(Items from a dataset)
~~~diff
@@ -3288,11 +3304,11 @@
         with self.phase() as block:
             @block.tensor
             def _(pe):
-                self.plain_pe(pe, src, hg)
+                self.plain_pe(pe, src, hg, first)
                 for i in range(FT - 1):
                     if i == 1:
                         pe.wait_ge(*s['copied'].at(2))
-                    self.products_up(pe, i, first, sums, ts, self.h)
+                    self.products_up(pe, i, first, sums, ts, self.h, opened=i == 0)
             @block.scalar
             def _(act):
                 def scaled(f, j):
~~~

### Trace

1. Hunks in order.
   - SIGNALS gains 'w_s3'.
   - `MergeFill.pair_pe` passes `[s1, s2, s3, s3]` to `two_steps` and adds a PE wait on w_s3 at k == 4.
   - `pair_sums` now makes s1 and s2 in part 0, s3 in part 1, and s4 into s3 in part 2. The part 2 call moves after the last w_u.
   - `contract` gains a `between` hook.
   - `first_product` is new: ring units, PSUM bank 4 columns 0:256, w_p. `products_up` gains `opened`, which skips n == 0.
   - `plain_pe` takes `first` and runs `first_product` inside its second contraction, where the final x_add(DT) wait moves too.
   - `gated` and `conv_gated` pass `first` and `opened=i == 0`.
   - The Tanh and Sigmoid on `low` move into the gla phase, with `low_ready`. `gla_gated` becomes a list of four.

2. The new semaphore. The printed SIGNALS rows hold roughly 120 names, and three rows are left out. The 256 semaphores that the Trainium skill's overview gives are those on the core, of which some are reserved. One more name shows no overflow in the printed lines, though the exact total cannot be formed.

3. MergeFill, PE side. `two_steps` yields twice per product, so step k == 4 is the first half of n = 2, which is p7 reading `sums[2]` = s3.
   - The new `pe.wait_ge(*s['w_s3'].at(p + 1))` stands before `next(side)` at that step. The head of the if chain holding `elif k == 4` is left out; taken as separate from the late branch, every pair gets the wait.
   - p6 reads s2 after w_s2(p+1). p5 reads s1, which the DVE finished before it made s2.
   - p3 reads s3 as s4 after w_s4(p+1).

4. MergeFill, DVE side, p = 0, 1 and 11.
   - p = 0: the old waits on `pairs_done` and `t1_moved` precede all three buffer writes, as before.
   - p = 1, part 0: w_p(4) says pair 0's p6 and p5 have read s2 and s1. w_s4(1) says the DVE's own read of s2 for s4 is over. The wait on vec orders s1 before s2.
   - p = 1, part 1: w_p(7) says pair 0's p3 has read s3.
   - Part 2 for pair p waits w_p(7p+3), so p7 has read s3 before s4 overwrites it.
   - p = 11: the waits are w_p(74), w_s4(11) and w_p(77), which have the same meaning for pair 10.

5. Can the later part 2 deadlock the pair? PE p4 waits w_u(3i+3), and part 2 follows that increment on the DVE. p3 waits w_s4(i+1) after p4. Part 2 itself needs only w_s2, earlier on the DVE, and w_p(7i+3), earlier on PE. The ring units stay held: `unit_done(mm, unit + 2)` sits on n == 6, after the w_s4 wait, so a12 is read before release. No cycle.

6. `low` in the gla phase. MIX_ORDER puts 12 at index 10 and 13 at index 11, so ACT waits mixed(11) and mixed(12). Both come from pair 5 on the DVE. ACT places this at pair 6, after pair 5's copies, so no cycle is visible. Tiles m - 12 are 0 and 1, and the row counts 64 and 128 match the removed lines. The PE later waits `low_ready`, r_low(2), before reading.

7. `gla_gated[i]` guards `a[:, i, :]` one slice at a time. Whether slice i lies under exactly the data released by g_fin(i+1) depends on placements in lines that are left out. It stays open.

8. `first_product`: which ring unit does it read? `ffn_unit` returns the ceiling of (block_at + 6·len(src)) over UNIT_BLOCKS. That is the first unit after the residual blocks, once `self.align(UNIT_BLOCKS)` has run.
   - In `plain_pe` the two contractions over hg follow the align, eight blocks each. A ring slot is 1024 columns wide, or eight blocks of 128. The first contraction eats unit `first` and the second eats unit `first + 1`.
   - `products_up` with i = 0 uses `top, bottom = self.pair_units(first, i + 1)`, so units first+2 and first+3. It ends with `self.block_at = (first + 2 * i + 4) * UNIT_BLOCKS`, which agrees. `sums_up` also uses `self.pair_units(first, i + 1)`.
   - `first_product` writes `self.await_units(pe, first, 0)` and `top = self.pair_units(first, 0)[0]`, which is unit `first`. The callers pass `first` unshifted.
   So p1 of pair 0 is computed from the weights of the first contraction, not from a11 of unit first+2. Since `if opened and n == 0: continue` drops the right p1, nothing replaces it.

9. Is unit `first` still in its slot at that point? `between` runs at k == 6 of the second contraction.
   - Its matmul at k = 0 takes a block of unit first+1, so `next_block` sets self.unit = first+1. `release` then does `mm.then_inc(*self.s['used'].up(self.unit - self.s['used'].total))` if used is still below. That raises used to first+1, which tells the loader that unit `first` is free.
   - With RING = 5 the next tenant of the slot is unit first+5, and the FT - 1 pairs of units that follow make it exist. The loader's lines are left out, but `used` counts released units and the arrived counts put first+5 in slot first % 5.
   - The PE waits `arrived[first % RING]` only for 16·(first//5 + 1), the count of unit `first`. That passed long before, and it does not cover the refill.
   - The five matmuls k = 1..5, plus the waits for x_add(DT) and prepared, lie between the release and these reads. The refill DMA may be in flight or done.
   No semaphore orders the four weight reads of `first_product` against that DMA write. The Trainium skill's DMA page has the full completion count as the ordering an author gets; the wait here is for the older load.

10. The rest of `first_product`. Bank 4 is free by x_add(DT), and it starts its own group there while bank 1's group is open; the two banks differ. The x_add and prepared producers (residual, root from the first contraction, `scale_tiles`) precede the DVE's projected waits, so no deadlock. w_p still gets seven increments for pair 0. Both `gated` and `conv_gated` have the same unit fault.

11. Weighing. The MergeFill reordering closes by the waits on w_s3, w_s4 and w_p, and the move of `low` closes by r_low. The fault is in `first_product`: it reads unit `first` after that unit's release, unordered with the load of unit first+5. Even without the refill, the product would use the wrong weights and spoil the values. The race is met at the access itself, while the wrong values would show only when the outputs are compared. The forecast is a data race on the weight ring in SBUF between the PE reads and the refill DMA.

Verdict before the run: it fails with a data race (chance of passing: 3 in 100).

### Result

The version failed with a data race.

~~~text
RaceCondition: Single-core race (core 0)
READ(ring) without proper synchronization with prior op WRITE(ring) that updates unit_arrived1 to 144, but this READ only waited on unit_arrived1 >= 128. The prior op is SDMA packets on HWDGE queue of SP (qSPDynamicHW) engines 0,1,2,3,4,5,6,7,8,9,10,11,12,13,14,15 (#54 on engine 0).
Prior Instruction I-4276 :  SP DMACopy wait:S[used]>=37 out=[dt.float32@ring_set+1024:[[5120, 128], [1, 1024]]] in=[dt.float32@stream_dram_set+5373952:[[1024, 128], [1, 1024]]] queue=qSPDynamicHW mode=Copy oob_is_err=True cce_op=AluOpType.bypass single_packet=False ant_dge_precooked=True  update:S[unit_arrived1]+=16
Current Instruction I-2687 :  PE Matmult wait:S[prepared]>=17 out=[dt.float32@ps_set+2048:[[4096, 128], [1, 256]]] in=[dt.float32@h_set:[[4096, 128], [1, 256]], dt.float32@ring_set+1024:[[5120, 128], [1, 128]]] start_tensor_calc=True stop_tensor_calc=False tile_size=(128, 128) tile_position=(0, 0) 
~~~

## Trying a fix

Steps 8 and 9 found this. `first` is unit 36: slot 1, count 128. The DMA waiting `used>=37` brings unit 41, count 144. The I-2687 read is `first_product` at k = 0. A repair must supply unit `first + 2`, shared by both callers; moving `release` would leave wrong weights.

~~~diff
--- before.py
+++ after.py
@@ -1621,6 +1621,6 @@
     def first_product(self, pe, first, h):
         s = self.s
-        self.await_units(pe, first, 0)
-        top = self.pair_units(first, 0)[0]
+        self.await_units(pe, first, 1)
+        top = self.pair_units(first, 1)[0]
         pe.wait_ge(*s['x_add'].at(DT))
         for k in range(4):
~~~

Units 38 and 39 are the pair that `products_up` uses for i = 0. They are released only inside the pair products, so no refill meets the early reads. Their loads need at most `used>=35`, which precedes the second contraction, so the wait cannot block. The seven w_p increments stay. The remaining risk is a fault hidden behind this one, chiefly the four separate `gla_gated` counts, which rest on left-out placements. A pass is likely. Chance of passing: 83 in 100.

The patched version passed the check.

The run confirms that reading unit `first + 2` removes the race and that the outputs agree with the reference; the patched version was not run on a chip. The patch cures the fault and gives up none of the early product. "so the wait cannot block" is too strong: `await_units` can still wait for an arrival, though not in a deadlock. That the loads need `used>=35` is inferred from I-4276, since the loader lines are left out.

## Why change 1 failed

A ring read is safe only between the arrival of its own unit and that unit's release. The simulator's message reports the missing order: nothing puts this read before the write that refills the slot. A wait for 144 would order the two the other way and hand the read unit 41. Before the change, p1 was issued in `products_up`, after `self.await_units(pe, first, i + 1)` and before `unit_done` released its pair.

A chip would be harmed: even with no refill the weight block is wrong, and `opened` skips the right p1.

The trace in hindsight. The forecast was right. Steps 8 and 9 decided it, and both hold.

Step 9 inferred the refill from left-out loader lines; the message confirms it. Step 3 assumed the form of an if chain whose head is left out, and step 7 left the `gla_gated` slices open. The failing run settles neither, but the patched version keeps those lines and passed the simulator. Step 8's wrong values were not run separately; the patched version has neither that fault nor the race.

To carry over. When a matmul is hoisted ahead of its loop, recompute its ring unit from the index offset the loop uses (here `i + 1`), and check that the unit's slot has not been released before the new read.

- [ASSIGNMENT]: Which lines should be output? Exactly those from the first line of the data through the line containing "w_s3 at k == 4.", inclusive.

- [WRITTEN ANSWER]:
~~~diff
@@ -3288,11 +3304,11 @@
         with self.phase() as block:
             @block.tensor
             def _(pe):
-                self.plain_pe(pe, src, hg)
+                self.plain_pe(pe, src, hg, first)
                 for i in range(FT - 1):
                     if i == 1:
                         pe.wait_ge(*s['copied'].at(2))
-                    self.products_up(pe, i, first, sums, ts, self.h)
+                    self.products_up(pe, i, first, sums, ts, self.h, opened=i == 0)
             @block.scalar
             def _(act):
                 def scaled(f, j):
~~~

### Trace

1. Hunks in order.
   - SIGNALS gains 'w_s3'.
   - `MergeFill.pair_pe` passes `[s1, s2, s3, s3]` to `two_steps` and adds a PE wait on w_s3 at k == 4.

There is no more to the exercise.